> _TRY IT_
Your output should be the entries below, from the first line up to and including the line with "p_wo = [add([wout_step(0, gi, range(NT))", reproduced exactly and with no other lines.
(DATASET ENTRIES Opens)
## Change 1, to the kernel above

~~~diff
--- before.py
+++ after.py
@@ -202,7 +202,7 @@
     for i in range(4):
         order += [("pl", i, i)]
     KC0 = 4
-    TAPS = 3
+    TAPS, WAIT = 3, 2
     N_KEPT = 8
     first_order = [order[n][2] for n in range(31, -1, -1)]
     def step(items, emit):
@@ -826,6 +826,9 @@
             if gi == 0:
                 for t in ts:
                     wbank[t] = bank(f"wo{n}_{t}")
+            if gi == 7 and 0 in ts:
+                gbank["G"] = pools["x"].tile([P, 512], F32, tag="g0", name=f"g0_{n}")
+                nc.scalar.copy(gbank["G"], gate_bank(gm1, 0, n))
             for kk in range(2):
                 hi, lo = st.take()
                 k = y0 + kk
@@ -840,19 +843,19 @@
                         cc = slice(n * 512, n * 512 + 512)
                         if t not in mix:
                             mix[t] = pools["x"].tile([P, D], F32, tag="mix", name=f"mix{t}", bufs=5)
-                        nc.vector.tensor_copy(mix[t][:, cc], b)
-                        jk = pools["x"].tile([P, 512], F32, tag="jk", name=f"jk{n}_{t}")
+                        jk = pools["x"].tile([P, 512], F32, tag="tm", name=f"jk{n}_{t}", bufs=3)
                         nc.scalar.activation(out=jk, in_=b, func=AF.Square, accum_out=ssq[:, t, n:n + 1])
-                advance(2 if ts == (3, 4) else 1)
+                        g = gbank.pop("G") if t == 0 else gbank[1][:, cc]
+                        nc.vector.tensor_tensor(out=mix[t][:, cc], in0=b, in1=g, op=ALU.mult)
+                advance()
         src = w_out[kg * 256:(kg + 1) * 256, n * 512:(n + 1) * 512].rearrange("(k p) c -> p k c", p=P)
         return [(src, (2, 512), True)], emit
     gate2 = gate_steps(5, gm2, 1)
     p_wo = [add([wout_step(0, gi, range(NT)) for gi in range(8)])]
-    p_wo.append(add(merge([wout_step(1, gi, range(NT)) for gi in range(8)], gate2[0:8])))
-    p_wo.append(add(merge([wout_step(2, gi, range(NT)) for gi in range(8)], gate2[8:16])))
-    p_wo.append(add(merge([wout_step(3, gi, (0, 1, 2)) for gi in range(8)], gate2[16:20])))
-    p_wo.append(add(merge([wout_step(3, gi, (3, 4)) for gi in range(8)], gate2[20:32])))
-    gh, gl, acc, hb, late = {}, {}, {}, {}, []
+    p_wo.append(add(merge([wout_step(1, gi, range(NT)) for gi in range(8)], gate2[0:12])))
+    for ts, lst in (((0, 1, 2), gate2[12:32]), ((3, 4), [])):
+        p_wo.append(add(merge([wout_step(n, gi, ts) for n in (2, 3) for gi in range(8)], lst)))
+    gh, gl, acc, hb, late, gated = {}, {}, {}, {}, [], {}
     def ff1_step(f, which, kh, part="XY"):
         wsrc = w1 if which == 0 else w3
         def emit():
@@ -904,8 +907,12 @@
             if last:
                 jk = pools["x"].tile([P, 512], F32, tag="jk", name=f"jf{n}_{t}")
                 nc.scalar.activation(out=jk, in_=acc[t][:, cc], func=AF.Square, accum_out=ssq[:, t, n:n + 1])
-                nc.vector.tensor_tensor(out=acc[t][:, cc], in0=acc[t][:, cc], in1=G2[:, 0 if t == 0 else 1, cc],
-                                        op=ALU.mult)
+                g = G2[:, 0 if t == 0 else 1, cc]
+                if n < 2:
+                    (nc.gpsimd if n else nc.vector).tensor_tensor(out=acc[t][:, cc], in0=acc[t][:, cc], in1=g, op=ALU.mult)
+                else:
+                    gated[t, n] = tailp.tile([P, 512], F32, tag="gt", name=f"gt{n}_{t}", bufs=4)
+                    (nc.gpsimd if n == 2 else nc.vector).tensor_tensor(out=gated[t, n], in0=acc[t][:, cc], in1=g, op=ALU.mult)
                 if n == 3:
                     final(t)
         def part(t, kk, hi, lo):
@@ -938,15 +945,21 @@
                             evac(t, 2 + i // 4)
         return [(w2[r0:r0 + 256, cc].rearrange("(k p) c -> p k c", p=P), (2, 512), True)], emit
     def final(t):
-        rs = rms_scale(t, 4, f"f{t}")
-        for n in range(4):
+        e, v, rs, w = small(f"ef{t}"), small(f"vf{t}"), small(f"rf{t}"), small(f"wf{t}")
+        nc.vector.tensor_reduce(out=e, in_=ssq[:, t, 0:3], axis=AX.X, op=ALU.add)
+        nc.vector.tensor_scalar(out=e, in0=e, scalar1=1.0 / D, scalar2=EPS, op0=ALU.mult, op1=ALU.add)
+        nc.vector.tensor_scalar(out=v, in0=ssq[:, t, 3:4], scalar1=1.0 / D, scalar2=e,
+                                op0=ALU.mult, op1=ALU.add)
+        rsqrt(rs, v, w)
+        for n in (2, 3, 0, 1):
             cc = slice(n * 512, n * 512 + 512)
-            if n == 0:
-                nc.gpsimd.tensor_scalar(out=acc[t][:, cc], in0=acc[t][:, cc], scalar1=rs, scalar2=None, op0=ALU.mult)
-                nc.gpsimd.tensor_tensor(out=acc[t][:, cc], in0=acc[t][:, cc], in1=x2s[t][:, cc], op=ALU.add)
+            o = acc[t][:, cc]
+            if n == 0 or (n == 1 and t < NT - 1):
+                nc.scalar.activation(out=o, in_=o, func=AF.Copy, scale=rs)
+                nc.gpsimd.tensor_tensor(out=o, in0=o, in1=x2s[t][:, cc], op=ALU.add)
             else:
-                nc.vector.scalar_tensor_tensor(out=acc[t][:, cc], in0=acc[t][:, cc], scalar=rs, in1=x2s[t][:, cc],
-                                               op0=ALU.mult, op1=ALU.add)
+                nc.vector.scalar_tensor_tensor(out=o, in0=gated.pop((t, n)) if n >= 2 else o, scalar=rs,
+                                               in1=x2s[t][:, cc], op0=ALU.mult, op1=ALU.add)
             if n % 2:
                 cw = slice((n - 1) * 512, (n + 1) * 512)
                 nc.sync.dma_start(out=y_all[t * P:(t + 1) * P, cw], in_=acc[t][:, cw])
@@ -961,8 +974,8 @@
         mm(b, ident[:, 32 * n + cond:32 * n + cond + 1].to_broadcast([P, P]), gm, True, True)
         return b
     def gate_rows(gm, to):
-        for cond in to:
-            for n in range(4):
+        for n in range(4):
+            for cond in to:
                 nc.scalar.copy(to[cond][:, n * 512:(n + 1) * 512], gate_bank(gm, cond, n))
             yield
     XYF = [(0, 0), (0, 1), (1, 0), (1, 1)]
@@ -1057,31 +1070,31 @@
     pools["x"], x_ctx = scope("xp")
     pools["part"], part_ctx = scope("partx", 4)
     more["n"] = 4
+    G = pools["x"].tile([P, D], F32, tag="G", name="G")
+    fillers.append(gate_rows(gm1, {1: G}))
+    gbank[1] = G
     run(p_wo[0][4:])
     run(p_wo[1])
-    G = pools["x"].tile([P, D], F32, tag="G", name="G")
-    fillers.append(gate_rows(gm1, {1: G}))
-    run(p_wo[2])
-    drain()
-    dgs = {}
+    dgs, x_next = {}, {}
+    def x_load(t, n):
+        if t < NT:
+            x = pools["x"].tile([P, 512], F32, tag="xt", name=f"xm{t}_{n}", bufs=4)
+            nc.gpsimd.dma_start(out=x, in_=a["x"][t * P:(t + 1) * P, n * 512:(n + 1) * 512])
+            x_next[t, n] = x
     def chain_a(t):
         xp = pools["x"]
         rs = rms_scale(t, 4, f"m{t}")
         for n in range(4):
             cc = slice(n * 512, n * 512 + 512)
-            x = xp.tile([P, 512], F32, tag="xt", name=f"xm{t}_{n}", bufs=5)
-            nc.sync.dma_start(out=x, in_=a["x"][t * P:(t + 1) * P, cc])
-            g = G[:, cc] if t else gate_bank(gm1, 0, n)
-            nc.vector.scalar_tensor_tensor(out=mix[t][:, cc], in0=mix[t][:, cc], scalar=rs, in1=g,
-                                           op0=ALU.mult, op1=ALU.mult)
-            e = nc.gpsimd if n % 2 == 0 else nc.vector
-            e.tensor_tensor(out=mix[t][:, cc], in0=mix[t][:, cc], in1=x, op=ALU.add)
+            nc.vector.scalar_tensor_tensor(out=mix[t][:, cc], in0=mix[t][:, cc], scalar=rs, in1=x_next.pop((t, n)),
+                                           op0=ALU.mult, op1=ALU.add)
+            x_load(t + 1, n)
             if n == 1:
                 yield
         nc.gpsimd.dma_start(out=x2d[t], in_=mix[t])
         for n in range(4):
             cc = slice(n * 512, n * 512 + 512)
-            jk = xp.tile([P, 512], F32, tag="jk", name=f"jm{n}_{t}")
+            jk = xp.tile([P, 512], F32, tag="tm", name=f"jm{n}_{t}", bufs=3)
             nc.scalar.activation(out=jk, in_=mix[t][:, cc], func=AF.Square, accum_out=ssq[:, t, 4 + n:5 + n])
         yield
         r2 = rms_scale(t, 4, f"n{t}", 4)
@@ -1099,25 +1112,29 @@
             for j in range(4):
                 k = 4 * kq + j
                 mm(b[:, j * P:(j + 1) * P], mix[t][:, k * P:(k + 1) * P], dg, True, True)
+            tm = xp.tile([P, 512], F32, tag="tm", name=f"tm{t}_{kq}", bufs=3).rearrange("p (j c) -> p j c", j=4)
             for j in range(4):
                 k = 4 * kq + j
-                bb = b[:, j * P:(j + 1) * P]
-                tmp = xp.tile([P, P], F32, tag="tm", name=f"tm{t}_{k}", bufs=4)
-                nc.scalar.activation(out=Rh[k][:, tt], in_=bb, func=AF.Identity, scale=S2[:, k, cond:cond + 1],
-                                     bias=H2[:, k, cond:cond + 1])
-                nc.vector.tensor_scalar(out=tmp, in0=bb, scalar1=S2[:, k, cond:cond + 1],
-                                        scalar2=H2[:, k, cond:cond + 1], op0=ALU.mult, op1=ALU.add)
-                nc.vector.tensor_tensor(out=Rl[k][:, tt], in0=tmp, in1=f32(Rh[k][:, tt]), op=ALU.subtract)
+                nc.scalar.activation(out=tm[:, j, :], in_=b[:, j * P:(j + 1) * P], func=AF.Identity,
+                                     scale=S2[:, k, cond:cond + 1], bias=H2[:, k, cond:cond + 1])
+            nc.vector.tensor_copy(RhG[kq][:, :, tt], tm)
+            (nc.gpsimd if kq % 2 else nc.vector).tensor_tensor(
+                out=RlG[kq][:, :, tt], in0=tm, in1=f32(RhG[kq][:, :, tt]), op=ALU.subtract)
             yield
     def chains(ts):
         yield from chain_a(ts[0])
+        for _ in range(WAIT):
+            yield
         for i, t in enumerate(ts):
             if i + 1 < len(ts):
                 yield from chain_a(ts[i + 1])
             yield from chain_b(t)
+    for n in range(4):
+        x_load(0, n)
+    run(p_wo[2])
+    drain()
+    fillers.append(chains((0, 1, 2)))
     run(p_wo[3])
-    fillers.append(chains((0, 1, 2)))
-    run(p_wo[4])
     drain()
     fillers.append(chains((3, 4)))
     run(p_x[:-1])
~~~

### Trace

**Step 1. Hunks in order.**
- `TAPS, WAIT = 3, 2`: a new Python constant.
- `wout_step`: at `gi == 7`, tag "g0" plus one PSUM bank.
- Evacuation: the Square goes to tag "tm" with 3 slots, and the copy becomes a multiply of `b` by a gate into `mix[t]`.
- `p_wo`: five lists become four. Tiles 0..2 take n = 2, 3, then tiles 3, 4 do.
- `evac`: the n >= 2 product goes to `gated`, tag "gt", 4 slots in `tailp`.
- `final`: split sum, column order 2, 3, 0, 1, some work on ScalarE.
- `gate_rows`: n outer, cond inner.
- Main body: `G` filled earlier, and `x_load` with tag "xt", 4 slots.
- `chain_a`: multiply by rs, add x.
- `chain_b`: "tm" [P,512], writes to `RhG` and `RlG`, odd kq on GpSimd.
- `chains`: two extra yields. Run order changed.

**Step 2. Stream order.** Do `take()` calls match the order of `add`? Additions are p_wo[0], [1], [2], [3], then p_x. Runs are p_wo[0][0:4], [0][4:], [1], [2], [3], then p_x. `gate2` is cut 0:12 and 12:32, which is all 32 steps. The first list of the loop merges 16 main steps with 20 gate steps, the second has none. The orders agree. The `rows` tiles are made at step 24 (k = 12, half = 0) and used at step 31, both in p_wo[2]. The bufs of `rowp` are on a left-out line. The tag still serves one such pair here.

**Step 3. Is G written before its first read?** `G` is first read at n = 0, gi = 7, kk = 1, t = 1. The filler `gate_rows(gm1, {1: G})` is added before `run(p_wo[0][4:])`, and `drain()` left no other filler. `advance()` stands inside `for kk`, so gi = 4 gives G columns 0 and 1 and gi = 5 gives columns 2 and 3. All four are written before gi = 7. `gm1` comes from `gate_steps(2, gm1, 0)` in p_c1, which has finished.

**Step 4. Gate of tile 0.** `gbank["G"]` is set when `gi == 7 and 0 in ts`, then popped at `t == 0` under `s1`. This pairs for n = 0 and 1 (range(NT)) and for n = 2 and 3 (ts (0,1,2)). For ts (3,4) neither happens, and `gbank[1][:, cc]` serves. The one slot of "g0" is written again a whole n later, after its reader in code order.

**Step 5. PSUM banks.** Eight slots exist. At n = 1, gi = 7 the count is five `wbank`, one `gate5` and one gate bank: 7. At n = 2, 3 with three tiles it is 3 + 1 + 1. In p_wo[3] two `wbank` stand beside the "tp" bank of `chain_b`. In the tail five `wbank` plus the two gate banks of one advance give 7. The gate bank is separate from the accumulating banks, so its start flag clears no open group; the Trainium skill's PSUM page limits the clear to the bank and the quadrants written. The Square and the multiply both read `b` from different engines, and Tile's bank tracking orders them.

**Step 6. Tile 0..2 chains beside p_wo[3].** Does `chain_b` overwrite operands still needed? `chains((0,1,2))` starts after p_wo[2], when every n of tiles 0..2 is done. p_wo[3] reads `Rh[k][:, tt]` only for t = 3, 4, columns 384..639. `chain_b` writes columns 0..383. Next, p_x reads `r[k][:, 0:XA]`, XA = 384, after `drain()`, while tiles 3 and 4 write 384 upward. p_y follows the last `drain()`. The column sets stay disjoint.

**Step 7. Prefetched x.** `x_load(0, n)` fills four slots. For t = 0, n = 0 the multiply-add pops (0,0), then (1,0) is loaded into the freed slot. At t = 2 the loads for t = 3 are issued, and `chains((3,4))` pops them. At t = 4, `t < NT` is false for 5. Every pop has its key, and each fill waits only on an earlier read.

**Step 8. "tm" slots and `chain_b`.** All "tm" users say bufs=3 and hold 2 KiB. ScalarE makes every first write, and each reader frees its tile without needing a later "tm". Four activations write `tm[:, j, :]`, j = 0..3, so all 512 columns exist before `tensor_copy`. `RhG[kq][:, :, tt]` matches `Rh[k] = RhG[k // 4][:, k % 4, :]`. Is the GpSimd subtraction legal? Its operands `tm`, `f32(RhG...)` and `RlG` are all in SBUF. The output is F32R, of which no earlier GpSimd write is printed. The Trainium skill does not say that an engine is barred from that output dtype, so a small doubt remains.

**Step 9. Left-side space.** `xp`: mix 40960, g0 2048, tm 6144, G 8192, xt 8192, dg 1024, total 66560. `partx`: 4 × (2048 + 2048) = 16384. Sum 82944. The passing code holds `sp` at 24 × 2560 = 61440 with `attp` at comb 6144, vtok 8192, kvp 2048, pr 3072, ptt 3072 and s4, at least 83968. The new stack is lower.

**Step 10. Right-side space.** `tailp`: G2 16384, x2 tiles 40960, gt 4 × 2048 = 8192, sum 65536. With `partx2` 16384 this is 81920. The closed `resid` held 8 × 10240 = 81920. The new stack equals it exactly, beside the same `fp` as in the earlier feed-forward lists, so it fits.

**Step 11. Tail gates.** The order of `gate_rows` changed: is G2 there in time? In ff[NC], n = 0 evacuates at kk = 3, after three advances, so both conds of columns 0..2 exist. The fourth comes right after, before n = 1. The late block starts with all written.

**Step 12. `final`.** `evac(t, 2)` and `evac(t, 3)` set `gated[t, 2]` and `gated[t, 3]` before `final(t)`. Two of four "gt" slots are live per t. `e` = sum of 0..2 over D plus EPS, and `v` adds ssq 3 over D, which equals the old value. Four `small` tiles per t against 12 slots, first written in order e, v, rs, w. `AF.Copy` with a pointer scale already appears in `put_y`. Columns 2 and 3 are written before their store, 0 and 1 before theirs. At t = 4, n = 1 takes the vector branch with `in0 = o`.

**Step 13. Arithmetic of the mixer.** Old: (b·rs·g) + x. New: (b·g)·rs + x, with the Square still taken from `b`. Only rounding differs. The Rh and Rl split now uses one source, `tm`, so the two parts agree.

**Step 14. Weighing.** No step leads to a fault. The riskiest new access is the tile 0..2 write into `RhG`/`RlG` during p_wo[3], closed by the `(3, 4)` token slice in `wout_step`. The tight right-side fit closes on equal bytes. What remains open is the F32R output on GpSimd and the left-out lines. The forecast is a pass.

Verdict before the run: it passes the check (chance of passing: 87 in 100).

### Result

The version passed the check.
(DATASET ENTRIES Closes)
> _COMPLETED TASK_
## Change 1, to the kernel above

~~~diff
--- before.py
+++ after.py
@@ -202,7 +202,7 @@
     for i in range(4):
         order += [("pl", i, i)]
     KC0 = 4
-    TAPS = 3
+    TAPS, WAIT = 3, 2
     N_KEPT = 8
     first_order = [order[n][2] for n in range(31, -1, -1)]
     def step(items, emit):
@@ -826,6 +826,9 @@
             if gi == 0:
                 for t in ts:
                     wbank[t] = bank(f"wo{n}_{t}")
+            if gi == 7 and 0 in ts:
+                gbank["G"] = pools["x"].tile([P, 512], F32, tag="g0", name=f"g0_{n}")
+                nc.scalar.copy(gbank["G"], gate_bank(gm1, 0, n))
             for kk in range(2):
                 hi, lo = st.take()
                 k = y0 + kk
@@ -840,19 +843,19 @@
                         cc = slice(n * 512, n * 512 + 512)
                         if t not in mix:
                             mix[t] = pools["x"].tile([P, D], F32, tag="mix", name=f"mix{t}", bufs=5)
-                        nc.vector.tensor_copy(mix[t][:, cc], b)
-                        jk = pools["x"].tile([P, 512], F32, tag="jk", name=f"jk{n}_{t}")
+                        jk = pools["x"].tile([P, 512], F32, tag="tm", name=f"jk{n}_{t}", bufs=3)
                         nc.scalar.activation(out=jk, in_=b, func=AF.Square, accum_out=ssq[:, t, n:n + 1])
-                advance(2 if ts == (3, 4) else 1)
+                        g = gbank.pop("G") if t == 0 else gbank[1][:, cc]
+                        nc.vector.tensor_tensor(out=mix[t][:, cc], in0=b, in1=g, op=ALU.mult)
+                advance()
         src = w_out[kg * 256:(kg + 1) * 256, n * 512:(n + 1) * 512].rearrange("(k p) c -> p k c", p=P)
         return [(src, (2, 512), True)], emit
     gate2 = gate_steps(5, gm2, 1)
     p_wo = [add([wout_step(0, gi, range(NT)) for gi in range(8)])]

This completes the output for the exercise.